WHAT THE TASK REQUIRES
Repeat exactly, and only, the lines below starting at the line that contains "mla_qr_g: float32 [2, 32]" and ending at the line that contains "w_branch: float32 [2, 4, 256, 1024]", inclusive of both.

RECORDS FOR THIS TASK
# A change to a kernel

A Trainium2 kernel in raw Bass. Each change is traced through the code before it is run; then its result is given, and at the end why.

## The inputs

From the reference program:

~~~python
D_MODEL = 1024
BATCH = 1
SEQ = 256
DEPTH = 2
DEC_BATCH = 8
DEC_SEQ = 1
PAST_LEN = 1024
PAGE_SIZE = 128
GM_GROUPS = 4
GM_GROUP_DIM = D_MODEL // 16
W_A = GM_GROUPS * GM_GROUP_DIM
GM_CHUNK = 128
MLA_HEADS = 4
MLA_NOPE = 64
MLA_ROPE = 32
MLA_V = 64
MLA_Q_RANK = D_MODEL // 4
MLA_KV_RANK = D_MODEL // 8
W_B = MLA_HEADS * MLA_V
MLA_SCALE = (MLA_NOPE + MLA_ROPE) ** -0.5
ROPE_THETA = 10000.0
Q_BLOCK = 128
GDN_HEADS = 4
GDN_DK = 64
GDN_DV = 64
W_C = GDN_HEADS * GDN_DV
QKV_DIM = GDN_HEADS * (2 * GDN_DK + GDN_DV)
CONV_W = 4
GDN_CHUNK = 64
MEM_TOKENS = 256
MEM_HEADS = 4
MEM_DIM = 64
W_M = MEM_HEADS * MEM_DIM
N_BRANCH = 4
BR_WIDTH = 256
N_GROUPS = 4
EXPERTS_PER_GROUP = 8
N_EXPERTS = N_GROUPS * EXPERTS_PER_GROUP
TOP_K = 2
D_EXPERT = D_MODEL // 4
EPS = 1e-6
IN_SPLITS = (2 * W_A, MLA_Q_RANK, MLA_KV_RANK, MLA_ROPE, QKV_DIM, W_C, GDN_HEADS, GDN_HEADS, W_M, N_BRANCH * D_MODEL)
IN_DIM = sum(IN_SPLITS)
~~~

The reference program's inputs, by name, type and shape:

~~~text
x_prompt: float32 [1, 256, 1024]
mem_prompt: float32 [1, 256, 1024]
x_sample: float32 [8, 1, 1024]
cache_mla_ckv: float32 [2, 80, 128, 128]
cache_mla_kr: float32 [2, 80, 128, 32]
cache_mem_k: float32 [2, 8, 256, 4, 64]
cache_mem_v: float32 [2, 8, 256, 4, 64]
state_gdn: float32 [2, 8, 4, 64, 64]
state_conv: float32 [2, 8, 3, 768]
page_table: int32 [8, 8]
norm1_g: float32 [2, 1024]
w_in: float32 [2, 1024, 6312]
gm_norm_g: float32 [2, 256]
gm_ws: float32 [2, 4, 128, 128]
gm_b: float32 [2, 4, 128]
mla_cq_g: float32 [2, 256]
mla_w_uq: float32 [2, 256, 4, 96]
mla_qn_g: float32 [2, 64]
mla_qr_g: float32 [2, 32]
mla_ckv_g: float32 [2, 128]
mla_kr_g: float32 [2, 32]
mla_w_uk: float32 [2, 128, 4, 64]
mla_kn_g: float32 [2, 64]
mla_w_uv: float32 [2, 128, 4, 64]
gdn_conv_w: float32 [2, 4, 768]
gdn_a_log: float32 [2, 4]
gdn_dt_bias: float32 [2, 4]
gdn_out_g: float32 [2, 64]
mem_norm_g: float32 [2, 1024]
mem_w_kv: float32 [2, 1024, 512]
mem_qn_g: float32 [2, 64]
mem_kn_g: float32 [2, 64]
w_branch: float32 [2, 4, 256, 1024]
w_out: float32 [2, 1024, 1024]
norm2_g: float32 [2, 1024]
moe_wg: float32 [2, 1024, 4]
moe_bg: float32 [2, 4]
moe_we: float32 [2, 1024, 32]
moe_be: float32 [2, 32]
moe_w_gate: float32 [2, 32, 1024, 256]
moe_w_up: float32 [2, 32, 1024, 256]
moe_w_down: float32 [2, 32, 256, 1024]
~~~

OUTPUT
mla_qr_g: float32 [2, 32]
mla_ckv_g: float32 [2, 128]
mla_kr_g: float32 [2, 32]
mla_w_uk: float32 [2, 128, 4, 64]
mla_kn_g: float32 [2, 64]
mla_w_uv: float32 [2, 128, 4, 64]
gdn_conv_w: float32 [2, 4, 768]
gdn_a_log: float32 [2, 4]
gdn_dt_bias: float32 [2, 4]
gdn_out_g: float32 [2, 64]
mem_norm_g: float32 [2, 1024]
mem_w_kv: float32 [2, 1024, 512]
mem_qn_g: float32 [2, 64]
mem_kn_g: float32 [2, 64]
w_branch: float32 [2, 4, 256, 1024]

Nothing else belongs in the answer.